====== Data extracts ======

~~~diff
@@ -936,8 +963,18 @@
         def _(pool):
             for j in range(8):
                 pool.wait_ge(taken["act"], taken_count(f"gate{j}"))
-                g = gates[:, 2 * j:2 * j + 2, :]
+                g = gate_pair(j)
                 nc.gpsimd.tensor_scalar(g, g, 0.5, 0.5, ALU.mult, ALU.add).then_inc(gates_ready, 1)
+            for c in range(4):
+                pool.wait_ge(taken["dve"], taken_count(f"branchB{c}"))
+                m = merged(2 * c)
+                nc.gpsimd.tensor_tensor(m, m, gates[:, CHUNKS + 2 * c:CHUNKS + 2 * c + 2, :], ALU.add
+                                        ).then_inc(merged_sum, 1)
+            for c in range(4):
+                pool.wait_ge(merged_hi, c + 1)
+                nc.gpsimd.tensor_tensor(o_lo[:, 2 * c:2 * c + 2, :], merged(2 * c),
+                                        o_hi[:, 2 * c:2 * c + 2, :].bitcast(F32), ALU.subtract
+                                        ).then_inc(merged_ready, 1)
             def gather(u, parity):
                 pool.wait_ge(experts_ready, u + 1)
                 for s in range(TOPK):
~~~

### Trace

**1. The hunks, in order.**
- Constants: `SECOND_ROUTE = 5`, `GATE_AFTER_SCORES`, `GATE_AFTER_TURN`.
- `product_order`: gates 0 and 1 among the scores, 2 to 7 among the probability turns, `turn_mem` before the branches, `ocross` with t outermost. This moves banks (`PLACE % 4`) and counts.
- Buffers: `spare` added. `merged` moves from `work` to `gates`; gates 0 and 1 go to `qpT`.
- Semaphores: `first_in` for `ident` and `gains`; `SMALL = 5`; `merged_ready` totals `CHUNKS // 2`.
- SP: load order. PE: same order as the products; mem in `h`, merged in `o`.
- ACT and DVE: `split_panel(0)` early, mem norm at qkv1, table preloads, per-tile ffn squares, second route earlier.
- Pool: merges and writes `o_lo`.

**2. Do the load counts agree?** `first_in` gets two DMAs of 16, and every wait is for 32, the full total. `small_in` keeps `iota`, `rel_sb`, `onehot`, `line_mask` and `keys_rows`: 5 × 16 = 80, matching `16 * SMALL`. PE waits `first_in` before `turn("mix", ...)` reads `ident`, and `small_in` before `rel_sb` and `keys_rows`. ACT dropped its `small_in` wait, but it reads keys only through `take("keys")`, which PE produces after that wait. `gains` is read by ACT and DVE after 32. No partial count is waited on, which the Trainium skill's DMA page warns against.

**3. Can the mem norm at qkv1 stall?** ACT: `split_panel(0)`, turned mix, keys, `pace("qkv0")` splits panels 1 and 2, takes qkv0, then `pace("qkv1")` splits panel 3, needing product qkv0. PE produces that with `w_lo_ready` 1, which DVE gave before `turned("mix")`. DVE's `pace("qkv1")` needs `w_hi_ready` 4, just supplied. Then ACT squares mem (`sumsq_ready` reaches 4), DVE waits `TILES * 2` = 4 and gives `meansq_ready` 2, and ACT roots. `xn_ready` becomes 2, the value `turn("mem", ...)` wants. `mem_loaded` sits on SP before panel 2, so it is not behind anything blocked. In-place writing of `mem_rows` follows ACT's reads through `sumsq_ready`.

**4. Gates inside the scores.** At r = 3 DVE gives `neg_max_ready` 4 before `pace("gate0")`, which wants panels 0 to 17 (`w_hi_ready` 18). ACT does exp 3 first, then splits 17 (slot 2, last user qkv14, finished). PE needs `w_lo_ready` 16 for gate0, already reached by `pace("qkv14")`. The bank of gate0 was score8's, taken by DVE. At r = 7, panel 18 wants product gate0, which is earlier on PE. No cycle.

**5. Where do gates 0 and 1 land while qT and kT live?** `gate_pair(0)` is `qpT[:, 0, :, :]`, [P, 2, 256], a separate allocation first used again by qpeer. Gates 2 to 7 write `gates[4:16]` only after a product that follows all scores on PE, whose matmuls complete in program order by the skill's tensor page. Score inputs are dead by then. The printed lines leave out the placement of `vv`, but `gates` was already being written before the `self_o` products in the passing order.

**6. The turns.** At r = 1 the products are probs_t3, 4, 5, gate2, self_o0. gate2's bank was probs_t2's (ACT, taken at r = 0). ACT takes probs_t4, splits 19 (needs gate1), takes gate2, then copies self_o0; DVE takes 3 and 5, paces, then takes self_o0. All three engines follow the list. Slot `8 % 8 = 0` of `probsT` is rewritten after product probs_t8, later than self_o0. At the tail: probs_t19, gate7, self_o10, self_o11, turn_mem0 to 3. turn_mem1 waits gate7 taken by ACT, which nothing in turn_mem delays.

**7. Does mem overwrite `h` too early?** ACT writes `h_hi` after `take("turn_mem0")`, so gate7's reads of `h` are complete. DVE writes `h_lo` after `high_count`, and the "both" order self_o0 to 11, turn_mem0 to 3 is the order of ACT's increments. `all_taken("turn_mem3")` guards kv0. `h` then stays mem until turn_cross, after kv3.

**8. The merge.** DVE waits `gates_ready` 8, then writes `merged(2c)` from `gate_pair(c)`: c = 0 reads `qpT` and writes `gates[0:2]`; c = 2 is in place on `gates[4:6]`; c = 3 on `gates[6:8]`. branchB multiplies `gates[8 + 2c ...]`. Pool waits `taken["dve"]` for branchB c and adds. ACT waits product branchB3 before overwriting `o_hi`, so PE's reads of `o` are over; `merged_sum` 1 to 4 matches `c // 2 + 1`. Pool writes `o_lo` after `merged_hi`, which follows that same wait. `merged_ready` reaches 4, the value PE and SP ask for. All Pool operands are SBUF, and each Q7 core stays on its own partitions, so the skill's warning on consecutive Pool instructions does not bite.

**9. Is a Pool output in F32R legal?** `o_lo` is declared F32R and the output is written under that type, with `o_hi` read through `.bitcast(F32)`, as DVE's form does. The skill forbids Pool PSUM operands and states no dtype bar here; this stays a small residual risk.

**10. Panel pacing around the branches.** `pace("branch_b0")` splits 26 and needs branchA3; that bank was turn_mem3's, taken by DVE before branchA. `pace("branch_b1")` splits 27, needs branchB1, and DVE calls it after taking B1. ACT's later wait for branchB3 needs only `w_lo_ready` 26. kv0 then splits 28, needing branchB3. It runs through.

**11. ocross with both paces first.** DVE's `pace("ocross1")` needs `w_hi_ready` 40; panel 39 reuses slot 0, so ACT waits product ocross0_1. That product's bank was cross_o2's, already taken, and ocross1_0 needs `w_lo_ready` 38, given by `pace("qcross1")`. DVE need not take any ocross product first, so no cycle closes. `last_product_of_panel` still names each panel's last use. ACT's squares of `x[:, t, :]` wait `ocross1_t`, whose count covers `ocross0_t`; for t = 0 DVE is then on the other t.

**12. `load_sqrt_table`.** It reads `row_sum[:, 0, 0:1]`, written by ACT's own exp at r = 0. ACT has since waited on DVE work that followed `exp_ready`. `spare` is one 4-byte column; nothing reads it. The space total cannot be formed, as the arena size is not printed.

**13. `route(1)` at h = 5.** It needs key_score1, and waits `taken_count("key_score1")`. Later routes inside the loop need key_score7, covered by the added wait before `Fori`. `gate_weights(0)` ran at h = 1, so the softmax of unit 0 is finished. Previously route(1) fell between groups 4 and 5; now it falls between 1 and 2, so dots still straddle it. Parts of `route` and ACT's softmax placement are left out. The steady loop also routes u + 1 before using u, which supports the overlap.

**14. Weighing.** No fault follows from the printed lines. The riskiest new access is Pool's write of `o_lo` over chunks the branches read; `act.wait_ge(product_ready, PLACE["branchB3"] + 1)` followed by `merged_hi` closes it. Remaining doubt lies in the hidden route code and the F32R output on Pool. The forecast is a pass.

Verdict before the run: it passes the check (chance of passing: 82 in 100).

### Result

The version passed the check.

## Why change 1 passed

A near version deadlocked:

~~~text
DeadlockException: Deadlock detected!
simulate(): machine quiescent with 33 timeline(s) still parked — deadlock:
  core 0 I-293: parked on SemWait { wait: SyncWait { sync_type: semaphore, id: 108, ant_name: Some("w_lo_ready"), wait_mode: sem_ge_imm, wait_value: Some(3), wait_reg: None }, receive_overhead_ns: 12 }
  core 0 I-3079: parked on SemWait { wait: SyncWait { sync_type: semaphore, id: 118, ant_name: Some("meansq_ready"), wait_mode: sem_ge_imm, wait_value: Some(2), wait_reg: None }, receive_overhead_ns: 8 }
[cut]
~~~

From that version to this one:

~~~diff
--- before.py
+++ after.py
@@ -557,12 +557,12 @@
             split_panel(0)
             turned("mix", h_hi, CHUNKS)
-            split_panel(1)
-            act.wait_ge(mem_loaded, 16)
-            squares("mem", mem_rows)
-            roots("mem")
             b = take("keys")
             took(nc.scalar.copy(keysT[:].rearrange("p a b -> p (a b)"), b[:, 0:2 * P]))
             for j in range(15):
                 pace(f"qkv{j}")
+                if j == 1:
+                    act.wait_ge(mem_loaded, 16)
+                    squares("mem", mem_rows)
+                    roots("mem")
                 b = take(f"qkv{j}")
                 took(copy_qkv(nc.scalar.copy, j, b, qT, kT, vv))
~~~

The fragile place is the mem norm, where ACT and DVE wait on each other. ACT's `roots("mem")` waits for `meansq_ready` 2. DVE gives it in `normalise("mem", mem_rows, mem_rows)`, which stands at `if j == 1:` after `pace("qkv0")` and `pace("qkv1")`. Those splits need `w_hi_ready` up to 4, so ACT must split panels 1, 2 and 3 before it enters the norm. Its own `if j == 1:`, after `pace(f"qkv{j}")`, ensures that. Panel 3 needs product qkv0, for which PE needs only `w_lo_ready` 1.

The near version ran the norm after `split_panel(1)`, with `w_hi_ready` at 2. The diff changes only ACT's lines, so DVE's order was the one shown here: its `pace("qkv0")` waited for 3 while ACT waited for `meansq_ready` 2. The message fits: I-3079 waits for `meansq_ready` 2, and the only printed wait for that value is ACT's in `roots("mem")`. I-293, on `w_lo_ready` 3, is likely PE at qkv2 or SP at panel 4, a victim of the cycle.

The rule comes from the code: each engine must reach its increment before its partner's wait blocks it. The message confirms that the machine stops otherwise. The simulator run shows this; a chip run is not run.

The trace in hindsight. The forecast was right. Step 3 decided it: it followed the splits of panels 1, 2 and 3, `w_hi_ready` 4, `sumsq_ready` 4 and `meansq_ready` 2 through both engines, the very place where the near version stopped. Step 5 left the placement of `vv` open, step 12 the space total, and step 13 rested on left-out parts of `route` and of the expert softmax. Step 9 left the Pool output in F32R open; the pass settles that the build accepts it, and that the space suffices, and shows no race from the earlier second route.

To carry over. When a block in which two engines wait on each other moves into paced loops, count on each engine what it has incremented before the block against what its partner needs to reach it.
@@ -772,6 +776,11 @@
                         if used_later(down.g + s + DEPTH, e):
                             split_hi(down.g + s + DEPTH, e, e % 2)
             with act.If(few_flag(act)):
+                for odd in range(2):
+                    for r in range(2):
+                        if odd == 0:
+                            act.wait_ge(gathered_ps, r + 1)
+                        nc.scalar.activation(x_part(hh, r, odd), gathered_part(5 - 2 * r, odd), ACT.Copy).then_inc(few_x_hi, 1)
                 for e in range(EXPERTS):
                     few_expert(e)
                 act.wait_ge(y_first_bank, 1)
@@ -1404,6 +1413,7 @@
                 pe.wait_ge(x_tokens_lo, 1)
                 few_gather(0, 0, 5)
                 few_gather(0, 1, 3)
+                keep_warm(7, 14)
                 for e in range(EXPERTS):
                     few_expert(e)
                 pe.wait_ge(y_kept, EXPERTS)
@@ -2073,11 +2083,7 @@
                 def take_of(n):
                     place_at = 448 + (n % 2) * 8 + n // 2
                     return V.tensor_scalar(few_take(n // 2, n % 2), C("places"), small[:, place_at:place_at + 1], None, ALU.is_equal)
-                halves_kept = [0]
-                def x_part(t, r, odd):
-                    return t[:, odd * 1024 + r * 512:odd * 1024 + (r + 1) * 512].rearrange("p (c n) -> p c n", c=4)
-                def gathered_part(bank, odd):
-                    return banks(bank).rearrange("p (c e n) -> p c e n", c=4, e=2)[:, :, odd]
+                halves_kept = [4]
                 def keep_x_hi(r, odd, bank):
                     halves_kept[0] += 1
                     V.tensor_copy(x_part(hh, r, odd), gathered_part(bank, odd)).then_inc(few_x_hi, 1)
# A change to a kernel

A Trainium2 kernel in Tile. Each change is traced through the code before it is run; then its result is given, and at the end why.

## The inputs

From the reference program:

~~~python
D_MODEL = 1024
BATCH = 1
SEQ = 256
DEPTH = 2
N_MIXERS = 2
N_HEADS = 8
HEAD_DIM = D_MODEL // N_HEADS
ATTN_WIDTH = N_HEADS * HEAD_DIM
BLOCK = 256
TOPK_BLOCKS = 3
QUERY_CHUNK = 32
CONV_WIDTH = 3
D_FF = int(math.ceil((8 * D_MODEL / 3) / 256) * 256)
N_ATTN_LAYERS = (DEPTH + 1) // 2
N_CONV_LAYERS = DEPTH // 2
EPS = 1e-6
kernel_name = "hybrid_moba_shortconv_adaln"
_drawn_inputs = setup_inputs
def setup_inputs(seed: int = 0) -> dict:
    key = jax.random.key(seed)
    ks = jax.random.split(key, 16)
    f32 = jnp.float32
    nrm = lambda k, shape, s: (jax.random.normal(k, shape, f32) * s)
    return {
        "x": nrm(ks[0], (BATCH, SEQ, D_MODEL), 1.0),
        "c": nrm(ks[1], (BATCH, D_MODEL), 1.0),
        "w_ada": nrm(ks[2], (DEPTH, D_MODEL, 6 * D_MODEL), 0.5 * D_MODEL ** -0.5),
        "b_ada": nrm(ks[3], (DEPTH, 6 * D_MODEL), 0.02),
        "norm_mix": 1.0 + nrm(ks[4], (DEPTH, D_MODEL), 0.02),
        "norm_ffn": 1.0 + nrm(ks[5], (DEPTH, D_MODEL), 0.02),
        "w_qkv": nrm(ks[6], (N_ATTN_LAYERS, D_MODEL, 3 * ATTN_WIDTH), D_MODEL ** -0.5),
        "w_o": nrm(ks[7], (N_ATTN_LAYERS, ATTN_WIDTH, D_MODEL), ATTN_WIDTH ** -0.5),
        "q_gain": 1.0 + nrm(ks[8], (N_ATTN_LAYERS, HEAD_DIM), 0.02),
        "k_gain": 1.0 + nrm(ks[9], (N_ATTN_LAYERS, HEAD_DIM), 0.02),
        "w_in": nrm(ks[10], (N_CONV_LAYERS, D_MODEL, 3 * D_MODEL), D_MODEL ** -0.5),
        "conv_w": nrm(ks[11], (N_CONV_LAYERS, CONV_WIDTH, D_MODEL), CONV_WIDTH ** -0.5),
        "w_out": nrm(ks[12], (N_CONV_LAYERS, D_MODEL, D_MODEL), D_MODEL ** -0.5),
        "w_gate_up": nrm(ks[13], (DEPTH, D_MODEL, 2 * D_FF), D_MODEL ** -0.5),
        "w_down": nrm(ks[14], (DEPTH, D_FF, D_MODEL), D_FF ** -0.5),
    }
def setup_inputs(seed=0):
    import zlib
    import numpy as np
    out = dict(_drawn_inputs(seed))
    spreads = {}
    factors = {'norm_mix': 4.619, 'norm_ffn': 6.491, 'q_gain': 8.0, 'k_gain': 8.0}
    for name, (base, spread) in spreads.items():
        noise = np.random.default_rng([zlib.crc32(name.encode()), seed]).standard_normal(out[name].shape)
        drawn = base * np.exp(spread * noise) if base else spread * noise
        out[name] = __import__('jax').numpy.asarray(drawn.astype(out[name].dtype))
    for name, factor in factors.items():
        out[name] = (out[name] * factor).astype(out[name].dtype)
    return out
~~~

======

Exercise directions ▸ How many lines in these entries hold the string "passing"? Answer with the number alone.

Solution for this problem ▸ 2